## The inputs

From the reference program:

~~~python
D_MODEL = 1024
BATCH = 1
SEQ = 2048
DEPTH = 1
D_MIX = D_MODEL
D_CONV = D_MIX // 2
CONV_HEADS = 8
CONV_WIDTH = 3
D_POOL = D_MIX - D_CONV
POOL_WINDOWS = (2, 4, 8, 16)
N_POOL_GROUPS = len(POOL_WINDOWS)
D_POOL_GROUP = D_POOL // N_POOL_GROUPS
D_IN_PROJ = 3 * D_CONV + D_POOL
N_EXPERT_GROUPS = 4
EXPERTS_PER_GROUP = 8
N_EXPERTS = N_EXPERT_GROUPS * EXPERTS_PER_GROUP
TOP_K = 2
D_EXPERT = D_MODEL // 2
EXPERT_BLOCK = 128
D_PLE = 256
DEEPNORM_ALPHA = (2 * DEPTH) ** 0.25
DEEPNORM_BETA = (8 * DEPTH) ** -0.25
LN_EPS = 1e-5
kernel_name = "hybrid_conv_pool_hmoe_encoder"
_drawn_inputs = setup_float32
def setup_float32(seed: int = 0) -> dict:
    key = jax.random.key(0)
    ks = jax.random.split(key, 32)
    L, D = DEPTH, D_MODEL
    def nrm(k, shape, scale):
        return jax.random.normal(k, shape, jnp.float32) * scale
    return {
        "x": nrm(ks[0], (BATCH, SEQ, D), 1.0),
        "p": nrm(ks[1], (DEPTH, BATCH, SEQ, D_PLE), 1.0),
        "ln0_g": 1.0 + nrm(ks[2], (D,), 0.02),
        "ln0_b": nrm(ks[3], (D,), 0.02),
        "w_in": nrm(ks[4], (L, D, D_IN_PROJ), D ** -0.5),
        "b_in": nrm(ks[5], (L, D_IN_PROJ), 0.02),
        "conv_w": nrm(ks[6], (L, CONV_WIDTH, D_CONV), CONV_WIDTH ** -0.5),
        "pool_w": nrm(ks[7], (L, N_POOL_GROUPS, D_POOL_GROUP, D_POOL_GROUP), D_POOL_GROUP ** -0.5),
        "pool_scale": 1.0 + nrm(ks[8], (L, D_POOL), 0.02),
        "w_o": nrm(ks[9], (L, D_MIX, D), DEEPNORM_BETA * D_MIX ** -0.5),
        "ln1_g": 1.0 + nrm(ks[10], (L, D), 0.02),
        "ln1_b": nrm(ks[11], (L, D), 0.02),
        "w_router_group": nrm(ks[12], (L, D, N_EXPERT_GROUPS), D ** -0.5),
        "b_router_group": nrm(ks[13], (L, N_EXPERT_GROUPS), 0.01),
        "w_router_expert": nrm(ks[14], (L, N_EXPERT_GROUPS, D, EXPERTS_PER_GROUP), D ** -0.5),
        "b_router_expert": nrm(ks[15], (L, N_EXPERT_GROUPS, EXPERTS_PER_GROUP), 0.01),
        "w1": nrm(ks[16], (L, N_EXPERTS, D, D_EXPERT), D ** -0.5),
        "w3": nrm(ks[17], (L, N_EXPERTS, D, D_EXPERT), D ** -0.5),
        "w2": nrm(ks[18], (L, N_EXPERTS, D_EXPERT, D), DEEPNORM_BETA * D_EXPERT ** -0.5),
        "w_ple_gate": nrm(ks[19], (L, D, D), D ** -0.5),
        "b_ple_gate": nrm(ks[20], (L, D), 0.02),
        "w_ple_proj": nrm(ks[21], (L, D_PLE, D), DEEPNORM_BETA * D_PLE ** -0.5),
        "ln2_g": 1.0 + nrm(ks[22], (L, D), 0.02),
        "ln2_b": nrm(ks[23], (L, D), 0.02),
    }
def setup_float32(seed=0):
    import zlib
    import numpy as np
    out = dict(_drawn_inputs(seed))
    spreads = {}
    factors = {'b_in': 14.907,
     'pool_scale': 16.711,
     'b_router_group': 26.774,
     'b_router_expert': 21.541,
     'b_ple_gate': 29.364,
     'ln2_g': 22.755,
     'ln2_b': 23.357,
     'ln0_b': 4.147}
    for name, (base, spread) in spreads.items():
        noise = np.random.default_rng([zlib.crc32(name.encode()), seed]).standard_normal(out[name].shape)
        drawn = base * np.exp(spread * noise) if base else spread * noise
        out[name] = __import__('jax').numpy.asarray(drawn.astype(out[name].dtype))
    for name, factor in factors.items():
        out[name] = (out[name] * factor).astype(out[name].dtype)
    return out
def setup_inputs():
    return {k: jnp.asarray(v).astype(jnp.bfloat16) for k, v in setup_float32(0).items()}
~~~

==

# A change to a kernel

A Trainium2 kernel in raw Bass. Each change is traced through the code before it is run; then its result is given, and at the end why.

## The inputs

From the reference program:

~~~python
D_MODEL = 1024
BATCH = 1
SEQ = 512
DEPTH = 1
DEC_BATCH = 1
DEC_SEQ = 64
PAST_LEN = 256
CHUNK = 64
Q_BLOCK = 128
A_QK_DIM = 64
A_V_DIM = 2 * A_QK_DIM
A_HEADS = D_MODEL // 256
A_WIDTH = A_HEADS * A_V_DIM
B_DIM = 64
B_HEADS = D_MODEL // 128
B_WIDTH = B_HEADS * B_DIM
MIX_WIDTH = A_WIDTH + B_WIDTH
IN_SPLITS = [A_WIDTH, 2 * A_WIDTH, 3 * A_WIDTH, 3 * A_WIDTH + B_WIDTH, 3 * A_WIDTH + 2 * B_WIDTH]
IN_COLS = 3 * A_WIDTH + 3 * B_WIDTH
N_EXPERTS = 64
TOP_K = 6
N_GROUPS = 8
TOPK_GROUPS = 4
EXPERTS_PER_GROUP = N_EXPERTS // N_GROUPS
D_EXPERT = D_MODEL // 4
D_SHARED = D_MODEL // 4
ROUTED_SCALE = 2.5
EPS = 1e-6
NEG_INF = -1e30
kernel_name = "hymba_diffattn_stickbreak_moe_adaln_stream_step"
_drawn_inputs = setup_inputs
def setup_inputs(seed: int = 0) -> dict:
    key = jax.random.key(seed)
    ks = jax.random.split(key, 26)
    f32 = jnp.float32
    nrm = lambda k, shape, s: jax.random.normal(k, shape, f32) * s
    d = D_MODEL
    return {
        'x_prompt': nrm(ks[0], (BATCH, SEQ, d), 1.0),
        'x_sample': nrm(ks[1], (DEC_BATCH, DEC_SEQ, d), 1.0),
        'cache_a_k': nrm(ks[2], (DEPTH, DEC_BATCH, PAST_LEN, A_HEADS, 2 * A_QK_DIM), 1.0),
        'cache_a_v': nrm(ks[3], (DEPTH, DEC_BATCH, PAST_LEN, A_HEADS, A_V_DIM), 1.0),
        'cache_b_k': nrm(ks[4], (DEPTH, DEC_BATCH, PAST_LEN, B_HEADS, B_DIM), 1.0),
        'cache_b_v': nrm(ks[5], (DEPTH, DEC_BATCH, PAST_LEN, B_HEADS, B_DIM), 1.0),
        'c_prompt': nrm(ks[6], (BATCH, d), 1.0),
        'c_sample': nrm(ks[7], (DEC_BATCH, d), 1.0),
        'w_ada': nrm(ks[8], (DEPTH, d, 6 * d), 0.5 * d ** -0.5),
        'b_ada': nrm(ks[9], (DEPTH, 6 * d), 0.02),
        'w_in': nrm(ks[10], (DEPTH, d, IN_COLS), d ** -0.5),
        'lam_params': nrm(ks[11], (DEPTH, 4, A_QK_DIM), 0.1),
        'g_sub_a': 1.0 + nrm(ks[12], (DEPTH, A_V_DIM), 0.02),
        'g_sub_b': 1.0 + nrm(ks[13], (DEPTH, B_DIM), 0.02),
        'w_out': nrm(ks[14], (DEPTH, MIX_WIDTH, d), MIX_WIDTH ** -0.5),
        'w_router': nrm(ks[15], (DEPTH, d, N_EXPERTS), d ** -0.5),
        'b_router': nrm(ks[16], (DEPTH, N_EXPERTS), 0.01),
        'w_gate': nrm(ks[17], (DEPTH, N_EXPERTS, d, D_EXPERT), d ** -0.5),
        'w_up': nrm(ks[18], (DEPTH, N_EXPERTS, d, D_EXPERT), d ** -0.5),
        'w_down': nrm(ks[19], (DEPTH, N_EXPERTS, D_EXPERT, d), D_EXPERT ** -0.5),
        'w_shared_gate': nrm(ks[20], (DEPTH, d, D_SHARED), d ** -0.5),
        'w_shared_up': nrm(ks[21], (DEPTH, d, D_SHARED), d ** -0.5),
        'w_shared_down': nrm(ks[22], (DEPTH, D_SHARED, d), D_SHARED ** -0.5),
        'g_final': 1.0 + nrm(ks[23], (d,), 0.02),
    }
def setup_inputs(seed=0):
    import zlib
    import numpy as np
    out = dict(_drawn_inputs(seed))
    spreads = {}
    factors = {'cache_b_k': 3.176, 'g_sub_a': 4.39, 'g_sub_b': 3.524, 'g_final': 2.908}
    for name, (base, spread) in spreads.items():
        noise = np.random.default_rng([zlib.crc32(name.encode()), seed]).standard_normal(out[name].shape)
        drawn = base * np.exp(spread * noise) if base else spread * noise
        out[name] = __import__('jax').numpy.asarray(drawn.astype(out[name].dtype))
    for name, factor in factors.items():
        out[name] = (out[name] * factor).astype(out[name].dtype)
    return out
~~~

--

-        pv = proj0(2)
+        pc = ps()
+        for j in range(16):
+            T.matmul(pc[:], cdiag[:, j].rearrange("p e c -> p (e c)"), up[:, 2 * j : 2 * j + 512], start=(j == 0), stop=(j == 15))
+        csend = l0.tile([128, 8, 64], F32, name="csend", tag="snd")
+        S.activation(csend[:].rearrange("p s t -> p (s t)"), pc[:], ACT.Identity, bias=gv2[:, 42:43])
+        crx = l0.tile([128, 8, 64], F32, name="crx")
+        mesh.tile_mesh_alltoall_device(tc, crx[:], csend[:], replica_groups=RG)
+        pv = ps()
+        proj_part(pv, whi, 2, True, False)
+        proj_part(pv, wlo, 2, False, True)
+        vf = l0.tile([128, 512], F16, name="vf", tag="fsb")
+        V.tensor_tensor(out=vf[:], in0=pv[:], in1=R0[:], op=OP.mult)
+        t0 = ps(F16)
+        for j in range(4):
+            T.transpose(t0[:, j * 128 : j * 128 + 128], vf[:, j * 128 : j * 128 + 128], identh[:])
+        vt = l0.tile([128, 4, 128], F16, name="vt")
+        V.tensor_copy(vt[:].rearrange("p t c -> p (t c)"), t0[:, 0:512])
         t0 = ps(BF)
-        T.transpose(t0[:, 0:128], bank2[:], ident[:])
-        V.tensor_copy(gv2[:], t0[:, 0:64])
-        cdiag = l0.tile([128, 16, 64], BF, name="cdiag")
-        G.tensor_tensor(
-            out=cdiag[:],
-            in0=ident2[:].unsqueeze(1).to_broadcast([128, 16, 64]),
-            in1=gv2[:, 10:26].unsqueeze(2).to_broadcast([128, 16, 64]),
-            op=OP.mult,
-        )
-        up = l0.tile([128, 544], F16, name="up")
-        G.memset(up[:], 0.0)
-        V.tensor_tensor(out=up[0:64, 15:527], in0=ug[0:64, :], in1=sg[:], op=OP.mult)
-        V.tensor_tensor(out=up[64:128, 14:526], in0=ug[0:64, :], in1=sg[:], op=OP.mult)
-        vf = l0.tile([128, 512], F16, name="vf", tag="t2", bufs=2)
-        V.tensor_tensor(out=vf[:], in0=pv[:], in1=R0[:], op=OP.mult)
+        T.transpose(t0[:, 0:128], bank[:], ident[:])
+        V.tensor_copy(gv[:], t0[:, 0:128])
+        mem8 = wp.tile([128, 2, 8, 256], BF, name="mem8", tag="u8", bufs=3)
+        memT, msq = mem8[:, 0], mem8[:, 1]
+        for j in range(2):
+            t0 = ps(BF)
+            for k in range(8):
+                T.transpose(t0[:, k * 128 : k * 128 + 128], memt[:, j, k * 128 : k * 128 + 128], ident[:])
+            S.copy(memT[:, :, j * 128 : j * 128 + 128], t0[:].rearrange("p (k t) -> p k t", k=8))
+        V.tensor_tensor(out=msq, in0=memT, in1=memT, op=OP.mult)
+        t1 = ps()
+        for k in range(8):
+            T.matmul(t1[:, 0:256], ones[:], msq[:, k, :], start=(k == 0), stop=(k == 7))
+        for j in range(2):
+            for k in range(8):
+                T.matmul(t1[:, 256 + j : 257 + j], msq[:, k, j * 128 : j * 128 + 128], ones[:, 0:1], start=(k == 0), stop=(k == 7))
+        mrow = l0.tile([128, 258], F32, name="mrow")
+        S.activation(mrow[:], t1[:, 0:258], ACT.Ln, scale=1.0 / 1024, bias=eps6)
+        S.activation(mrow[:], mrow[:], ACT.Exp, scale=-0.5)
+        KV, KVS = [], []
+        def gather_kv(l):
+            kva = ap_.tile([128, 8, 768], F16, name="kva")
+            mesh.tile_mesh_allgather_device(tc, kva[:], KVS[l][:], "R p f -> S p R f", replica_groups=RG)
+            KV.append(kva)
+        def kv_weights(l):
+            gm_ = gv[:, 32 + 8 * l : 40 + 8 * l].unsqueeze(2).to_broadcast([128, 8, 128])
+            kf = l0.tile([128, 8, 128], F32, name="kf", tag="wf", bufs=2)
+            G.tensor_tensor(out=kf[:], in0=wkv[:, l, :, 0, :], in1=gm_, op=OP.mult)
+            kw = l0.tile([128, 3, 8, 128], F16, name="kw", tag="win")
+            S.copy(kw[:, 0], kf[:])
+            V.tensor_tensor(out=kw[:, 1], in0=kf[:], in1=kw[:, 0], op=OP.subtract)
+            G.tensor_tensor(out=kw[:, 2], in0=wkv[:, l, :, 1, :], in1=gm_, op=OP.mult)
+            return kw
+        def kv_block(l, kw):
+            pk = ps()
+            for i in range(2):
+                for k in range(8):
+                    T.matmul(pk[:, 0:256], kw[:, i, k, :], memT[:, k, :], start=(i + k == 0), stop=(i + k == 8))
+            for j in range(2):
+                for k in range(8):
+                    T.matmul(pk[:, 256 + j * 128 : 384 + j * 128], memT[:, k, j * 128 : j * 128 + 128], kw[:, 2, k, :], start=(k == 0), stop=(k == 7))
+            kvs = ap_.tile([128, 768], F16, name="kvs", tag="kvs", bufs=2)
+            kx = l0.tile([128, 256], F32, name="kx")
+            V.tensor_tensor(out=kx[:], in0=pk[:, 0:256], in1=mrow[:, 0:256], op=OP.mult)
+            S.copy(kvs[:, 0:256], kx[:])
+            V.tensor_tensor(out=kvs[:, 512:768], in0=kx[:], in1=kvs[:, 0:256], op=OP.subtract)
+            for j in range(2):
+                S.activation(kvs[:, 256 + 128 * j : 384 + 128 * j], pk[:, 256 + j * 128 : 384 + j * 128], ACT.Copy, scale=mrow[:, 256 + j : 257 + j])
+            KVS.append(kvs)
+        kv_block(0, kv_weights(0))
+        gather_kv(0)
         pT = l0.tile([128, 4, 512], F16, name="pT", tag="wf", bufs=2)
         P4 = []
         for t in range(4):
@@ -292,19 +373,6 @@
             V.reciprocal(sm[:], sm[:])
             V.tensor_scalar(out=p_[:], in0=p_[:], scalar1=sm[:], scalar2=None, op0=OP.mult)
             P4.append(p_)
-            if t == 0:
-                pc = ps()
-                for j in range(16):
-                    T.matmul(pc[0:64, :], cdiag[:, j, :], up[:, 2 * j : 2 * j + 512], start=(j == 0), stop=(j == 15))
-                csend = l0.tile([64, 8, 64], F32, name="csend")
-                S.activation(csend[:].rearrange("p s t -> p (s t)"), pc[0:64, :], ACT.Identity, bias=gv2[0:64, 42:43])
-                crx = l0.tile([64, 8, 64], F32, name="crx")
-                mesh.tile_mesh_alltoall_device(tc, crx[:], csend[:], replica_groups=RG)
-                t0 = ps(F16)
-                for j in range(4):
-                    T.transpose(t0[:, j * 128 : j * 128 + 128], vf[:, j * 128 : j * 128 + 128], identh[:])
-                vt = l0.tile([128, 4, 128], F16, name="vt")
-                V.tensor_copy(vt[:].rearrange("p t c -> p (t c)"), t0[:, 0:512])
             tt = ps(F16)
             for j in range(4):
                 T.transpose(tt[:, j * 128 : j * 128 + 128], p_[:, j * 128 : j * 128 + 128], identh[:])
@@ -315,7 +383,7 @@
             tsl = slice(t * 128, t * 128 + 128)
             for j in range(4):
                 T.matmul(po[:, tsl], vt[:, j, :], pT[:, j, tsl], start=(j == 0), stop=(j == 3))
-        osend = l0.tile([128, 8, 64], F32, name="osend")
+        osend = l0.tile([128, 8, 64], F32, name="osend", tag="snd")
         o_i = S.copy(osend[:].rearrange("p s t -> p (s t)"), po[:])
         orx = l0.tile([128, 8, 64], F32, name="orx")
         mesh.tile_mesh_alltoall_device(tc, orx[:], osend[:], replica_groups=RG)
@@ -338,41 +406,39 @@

* _WORK TO BE COMPLETED_
Only one part of the material above is to be transcribed, namely the lines starting with the line that has "DEEPNORM_ALPHA = (2 * DEPTH) ** 0.25" and going on through the line that has "L, D = DEPTH, D_MODEL", exactly as they stand.

* _RESULT OF THIS TASK_
DEEPNORM_ALPHA = (2 * DEPTH) ** 0.25
DEEPNORM_BETA = (8 * DEPTH) ** -0.25
LN_EPS = 1e-5
kernel_name = "hybrid_conv_pool_hmoe_encoder"
_drawn_inputs = setup_float32
def setup_float32(seed: int = 0) -> dict:
    key = jax.random.key(0)
    ks = jax.random.split(key, 32)
    L, D = DEPTH, D_MODEL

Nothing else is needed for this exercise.